== Problem description ==
Please repeat the lines below, exactly and only, from the one that holds "A_WIDTH = A_HEADS * HEAD_DIM" through the one that holds "N_ODD = DEPTH // 2".

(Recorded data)
##########
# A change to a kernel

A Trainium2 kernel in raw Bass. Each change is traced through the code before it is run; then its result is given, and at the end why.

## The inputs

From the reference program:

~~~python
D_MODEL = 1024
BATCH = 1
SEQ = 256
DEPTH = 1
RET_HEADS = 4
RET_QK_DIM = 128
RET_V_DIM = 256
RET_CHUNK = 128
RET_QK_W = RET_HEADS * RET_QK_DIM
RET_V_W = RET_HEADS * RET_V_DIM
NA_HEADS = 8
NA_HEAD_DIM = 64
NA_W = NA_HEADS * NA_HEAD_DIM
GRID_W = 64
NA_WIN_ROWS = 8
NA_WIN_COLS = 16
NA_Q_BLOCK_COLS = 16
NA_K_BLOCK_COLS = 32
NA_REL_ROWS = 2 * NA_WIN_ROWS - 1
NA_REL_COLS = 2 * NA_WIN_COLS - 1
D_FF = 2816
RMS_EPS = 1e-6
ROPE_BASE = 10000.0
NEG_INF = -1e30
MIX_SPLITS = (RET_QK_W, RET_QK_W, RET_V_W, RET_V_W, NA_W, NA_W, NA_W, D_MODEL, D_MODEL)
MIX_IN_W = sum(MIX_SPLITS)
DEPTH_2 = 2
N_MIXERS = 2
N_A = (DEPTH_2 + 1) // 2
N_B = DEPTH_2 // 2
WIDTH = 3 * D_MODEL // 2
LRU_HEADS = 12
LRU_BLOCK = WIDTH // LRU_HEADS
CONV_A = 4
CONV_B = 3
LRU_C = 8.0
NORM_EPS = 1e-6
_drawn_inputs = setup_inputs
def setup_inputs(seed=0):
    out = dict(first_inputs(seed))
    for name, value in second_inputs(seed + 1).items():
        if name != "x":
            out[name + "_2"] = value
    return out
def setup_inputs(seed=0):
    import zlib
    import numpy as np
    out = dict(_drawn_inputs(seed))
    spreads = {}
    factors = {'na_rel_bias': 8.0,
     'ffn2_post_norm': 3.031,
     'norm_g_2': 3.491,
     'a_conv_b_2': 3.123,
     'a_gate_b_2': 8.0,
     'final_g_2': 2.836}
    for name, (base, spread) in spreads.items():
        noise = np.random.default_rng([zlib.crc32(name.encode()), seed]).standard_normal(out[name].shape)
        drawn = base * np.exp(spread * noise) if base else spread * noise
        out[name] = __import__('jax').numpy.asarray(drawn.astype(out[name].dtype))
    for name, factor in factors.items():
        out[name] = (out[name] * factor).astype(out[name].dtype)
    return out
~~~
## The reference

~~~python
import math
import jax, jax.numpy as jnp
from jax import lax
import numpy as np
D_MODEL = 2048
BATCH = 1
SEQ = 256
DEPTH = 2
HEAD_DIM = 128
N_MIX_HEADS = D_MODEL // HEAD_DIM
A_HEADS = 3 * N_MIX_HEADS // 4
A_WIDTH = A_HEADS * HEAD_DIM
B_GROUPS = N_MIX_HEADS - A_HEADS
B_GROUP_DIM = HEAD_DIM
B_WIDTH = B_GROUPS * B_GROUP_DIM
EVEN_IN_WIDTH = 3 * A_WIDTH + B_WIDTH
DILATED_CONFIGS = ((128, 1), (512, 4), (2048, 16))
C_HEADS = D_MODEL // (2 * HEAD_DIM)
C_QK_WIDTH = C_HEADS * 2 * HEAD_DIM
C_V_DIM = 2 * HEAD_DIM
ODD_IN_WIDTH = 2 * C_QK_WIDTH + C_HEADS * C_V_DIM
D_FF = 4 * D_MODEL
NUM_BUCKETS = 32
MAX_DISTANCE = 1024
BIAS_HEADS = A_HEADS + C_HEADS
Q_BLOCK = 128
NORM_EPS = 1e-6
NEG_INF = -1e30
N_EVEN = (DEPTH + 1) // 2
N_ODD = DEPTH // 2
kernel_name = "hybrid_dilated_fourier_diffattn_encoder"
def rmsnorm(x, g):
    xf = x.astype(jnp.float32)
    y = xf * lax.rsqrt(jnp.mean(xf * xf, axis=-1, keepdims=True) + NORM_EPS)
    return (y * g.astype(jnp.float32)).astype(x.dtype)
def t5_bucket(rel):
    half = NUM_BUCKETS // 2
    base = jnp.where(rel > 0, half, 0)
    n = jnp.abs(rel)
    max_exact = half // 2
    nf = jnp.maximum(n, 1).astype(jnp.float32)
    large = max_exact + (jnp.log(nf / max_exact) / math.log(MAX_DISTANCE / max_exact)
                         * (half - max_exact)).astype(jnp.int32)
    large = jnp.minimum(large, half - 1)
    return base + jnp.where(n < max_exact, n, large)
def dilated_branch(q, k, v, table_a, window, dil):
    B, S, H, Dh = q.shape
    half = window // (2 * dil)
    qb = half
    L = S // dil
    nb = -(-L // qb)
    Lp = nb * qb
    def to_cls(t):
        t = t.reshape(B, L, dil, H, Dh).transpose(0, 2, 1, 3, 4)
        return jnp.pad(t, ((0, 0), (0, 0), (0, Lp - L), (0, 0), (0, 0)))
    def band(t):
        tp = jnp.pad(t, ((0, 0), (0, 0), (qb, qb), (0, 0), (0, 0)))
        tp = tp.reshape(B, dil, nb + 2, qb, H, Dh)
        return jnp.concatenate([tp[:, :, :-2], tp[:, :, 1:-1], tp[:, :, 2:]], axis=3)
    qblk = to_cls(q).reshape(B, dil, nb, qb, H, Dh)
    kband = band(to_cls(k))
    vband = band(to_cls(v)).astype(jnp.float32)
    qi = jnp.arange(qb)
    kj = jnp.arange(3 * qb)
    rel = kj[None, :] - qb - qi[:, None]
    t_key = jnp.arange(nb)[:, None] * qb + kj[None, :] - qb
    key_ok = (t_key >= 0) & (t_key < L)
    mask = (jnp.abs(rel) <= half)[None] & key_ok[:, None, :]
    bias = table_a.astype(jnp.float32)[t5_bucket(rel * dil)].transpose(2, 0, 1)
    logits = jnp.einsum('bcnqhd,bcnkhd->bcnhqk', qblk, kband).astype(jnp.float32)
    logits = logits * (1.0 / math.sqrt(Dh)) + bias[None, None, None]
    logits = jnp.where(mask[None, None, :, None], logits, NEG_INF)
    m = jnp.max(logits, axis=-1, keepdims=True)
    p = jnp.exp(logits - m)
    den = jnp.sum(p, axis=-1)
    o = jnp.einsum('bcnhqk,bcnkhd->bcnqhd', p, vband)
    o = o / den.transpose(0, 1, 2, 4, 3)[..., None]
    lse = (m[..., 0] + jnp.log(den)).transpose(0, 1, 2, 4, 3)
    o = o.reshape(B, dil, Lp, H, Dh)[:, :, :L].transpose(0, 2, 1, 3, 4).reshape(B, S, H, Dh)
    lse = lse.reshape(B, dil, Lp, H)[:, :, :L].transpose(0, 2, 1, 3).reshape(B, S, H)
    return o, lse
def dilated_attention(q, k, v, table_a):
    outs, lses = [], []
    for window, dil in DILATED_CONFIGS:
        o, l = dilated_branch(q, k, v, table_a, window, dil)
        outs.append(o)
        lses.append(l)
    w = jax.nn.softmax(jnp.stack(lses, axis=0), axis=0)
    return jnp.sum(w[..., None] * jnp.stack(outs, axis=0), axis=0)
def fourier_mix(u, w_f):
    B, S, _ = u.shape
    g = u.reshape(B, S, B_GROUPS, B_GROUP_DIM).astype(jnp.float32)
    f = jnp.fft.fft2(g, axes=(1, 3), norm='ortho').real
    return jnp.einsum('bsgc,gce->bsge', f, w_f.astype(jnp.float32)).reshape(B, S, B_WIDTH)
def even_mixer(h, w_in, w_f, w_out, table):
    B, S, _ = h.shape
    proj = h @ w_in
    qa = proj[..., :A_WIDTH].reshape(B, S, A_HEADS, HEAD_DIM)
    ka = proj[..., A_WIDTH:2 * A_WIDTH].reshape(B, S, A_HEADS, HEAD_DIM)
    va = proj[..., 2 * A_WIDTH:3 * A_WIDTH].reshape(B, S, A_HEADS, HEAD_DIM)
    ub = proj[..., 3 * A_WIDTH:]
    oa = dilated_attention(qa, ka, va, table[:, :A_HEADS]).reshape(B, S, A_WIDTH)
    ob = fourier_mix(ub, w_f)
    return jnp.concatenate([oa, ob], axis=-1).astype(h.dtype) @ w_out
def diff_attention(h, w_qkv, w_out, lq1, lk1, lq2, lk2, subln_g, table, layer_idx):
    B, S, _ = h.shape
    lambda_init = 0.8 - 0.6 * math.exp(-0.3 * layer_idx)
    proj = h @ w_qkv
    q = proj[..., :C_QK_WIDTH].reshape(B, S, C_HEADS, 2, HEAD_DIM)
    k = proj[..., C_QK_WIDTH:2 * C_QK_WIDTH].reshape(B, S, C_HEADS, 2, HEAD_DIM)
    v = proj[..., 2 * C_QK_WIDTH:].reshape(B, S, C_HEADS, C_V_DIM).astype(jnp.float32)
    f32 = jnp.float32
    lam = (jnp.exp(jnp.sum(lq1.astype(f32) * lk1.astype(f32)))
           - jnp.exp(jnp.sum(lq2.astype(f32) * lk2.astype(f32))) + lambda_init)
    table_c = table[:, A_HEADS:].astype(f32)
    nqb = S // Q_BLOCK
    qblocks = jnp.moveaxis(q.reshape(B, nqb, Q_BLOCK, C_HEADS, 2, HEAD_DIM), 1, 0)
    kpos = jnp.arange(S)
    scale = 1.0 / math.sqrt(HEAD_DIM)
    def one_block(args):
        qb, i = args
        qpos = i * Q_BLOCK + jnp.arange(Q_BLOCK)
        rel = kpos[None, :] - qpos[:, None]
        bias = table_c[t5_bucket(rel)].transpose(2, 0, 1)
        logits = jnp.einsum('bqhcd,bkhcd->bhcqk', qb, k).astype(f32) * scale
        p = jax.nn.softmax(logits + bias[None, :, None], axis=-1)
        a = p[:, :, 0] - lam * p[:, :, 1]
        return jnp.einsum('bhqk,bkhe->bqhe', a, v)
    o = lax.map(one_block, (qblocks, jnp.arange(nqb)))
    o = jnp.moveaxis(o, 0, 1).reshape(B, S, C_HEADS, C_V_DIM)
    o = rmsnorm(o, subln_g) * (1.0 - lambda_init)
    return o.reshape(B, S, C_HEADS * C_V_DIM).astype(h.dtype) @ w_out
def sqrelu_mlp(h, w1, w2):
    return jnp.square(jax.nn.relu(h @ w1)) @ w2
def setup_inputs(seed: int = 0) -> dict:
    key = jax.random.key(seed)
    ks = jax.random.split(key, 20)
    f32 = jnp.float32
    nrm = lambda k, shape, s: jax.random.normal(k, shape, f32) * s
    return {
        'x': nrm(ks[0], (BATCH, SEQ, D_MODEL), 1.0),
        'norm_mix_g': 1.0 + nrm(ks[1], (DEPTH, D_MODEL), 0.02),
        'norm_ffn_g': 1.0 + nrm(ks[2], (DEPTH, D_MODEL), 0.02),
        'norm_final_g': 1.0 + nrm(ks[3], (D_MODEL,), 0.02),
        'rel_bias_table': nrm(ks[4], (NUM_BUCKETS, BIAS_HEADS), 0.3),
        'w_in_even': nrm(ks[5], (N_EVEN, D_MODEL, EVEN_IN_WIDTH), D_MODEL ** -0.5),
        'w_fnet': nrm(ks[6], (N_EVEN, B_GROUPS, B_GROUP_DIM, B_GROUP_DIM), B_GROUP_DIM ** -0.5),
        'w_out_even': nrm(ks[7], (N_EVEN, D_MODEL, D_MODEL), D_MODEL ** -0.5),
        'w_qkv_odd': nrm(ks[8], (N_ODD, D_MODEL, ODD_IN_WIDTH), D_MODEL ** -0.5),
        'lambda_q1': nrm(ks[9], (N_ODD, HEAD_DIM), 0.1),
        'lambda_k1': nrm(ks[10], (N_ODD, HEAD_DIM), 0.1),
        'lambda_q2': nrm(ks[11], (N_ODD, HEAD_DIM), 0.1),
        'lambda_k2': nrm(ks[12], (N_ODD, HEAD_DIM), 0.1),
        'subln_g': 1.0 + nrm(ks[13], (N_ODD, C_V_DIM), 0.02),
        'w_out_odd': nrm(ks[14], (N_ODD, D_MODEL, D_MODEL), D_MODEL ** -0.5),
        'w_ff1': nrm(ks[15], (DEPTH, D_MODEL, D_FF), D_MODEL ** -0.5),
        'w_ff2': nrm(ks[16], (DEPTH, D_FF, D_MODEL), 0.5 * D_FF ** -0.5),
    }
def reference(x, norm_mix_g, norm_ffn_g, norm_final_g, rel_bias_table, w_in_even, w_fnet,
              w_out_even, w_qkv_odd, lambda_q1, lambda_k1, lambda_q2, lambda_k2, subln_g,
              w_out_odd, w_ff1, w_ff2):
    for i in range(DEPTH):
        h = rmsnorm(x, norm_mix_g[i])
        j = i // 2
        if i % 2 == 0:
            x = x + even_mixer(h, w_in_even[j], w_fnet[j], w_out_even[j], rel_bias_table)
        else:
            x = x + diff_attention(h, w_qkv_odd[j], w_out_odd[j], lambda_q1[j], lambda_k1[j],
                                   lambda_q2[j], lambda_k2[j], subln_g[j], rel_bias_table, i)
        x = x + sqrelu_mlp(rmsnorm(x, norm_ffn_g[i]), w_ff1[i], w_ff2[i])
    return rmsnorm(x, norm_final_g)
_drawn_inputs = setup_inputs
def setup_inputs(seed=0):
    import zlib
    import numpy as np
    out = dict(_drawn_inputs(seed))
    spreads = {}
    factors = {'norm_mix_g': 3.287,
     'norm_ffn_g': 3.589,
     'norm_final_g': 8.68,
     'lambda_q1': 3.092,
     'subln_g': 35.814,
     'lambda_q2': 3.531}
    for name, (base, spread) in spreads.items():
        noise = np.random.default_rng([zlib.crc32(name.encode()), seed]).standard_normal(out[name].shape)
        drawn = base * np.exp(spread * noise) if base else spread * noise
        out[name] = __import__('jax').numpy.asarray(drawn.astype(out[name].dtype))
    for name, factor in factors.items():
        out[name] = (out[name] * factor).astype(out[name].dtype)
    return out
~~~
##########
== Response ==
A_WIDTH = A_HEADS * HEAD_DIM
B_GROUPS = N_MIX_HEADS - A_HEADS
B_GROUP_DIM = HEAD_DIM
B_WIDTH = B_GROUPS * B_GROUP_DIM
EVEN_IN_WIDTH = 3 * A_WIDTH + B_WIDTH
DILATED_CONFIGS = ((128, 1), (512, 4), (2048, 16))
C_HEADS = D_MODEL // (2 * HEAD_DIM)
C_QK_WIDTH = C_HEADS * 2 * HEAD_DIM
C_V_DIM = 2 * HEAD_DIM
ODD_IN_WIDTH = 2 * C_QK_WIDTH + C_HEADS * C_V_DIM
D_FF = 4 * D_MODEL
NUM_BUCKETS = 32
MAX_DISTANCE = 1024
BIAS_HEADS = A_HEADS + C_HEADS
Q_BLOCK = 128
NORM_EPS = 1e-6
NEG_INF = -1e30
N_EVEN = (DEPTH + 1) // 2
N_ODD = DEPTH // 2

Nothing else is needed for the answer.